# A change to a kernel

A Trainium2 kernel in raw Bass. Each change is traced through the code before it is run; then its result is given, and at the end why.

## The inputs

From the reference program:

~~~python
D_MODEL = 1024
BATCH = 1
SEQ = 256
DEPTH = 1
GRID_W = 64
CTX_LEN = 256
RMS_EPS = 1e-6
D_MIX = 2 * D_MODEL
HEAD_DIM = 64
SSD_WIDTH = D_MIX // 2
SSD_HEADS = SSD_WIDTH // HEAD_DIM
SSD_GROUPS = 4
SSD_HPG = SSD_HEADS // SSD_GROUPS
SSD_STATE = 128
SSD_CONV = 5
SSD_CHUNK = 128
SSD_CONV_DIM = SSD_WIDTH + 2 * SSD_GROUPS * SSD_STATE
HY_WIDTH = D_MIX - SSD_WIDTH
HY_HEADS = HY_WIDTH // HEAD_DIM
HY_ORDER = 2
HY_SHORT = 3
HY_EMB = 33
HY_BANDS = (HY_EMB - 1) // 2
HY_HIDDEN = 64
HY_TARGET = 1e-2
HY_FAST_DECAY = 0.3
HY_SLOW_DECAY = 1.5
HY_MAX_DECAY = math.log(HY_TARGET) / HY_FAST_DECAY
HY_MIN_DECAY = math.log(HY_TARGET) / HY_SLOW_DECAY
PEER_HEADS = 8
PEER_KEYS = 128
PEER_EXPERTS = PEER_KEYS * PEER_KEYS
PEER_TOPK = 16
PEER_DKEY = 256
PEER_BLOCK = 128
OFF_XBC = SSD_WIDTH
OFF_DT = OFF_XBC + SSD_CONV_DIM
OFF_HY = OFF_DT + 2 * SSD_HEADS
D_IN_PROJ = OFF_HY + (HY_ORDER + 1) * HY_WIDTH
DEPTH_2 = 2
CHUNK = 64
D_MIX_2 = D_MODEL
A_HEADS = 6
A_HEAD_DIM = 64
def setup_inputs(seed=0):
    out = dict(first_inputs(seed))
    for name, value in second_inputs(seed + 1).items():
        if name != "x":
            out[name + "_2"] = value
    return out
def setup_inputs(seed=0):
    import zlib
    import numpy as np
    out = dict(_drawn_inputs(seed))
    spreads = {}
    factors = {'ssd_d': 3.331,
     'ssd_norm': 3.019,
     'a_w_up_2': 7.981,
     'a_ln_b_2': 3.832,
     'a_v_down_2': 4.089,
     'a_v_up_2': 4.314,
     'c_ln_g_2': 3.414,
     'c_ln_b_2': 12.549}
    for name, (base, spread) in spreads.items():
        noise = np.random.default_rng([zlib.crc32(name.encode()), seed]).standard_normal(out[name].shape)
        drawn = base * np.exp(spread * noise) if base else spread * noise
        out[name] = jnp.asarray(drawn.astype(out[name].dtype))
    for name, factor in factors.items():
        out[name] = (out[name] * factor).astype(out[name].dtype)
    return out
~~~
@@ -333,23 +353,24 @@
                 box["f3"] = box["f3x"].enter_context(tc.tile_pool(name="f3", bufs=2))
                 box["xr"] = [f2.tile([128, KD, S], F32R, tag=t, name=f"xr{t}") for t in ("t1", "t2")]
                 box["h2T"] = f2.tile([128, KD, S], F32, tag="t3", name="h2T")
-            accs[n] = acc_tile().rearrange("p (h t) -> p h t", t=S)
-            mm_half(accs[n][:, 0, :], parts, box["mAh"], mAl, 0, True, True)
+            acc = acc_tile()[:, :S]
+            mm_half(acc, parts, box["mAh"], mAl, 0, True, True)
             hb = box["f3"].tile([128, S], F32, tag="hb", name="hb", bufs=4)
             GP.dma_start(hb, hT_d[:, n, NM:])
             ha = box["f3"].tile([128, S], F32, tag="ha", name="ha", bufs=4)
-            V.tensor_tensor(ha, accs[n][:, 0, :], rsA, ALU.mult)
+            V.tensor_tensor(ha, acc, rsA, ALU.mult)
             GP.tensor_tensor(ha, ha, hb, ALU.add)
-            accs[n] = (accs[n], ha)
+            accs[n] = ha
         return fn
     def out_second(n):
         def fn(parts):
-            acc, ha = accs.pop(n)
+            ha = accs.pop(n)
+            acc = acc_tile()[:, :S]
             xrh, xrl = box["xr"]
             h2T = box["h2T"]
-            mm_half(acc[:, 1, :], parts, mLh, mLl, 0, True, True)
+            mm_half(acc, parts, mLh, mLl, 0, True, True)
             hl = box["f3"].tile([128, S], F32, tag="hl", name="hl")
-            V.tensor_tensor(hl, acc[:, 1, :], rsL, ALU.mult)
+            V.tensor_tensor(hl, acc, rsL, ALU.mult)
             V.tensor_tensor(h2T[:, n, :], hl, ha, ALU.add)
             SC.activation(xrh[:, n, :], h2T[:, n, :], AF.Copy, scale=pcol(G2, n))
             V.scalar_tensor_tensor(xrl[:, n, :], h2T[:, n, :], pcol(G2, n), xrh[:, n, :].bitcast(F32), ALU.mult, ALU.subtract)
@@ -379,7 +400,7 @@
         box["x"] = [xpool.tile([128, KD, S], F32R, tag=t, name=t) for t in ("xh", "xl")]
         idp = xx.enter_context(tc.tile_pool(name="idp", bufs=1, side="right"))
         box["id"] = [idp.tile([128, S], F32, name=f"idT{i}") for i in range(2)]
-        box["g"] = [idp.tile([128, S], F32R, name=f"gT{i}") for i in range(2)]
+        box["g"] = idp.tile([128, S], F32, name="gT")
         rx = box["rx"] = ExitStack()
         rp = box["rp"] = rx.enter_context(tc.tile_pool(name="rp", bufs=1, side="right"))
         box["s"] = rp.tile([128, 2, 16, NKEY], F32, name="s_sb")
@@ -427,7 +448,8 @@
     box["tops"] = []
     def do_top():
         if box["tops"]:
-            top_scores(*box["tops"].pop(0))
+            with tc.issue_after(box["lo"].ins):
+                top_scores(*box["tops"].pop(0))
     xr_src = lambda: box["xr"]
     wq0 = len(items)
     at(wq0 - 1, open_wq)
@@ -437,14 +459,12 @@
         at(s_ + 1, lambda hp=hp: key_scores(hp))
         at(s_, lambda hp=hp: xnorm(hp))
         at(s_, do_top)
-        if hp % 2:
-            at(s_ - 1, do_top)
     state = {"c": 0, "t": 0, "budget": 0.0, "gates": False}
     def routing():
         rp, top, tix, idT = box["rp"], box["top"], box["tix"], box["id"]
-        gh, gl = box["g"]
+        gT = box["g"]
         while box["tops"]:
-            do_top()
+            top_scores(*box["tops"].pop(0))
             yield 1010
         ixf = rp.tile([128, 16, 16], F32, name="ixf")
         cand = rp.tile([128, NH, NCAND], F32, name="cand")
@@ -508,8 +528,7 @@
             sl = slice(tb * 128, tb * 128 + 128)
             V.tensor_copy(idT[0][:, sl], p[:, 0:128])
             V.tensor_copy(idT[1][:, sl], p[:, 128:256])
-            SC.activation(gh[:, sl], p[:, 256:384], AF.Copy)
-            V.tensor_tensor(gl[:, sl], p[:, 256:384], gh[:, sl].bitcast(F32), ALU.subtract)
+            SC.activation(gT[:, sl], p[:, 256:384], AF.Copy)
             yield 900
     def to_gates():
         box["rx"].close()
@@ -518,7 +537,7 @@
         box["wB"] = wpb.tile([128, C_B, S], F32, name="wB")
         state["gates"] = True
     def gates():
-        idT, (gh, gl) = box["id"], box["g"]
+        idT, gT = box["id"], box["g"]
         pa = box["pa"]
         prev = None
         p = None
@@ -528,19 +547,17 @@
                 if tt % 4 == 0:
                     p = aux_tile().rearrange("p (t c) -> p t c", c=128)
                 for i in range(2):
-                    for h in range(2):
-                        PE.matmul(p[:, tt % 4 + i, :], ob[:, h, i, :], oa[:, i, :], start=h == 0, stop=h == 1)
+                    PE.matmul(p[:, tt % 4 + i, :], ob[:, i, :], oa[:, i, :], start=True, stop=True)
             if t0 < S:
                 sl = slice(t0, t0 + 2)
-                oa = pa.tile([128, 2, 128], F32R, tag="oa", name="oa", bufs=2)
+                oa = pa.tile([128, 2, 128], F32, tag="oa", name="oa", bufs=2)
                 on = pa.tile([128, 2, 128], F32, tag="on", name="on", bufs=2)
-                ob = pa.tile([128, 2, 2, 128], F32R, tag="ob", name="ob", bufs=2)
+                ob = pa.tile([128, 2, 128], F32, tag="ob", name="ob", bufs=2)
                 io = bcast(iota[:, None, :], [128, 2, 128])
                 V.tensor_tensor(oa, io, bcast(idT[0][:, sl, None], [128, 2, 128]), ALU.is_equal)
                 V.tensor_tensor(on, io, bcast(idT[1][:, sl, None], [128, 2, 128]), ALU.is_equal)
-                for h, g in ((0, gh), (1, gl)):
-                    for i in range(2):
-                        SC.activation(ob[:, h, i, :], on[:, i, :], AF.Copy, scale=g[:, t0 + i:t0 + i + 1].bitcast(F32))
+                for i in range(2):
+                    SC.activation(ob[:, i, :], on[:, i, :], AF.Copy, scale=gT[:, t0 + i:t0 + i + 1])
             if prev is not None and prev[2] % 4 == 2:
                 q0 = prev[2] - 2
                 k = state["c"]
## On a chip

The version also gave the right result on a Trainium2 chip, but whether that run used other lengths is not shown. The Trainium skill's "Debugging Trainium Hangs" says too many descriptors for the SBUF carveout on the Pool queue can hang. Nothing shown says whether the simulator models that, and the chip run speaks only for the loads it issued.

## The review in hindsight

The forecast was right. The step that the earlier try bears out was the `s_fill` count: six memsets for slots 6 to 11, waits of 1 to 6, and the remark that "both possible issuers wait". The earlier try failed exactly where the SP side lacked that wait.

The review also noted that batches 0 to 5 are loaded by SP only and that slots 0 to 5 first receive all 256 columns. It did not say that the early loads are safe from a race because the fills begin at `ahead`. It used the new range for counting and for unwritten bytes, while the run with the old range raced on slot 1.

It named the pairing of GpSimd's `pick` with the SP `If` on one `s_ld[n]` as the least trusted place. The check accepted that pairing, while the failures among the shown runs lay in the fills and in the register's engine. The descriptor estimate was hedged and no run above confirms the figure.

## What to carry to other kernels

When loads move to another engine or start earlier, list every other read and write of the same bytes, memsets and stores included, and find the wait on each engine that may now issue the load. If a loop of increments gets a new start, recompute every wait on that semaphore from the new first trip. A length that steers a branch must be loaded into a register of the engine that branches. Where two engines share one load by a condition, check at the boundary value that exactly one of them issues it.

◆ **The problem**
Every line from the top of the material through the line containing "HY_SLOW_DECAY = 1.5" must be transcribed exactly, and no other line may appear.

◆ **Result of this exercise**
# A change to a kernel

A Trainium2 kernel in raw Bass. Each change is traced through the code before it is run; then its result is given, and at the end why.

## The inputs

From the reference program:

~~~python
D_MODEL = 1024
BATCH = 1
SEQ = 256
DEPTH = 1
GRID_W = 64
CTX_LEN = 256
RMS_EPS = 1e-6
D_MIX = 2 * D_MODEL
HEAD_DIM = 64
SSD_WIDTH = D_MIX // 2
SSD_HEADS = SSD_WIDTH // HEAD_DIM
SSD_GROUPS = 4
SSD_HPG = SSD_HEADS // SSD_GROUPS
SSD_STATE = 128
SSD_CONV = 5
SSD_CHUNK = 128
SSD_CONV_DIM = SSD_WIDTH + 2 * SSD_GROUPS * SSD_STATE
HY_WIDTH = D_MIX - SSD_WIDTH
HY_HEADS = HY_WIDTH // HEAD_DIM
HY_ORDER = 2
HY_SHORT = 3
HY_EMB = 33
HY_BANDS = (HY_EMB - 1) // 2
HY_HIDDEN = 64
HY_TARGET = 1e-2
HY_FAST_DECAY = 0.3
HY_SLOW_DECAY = 1.5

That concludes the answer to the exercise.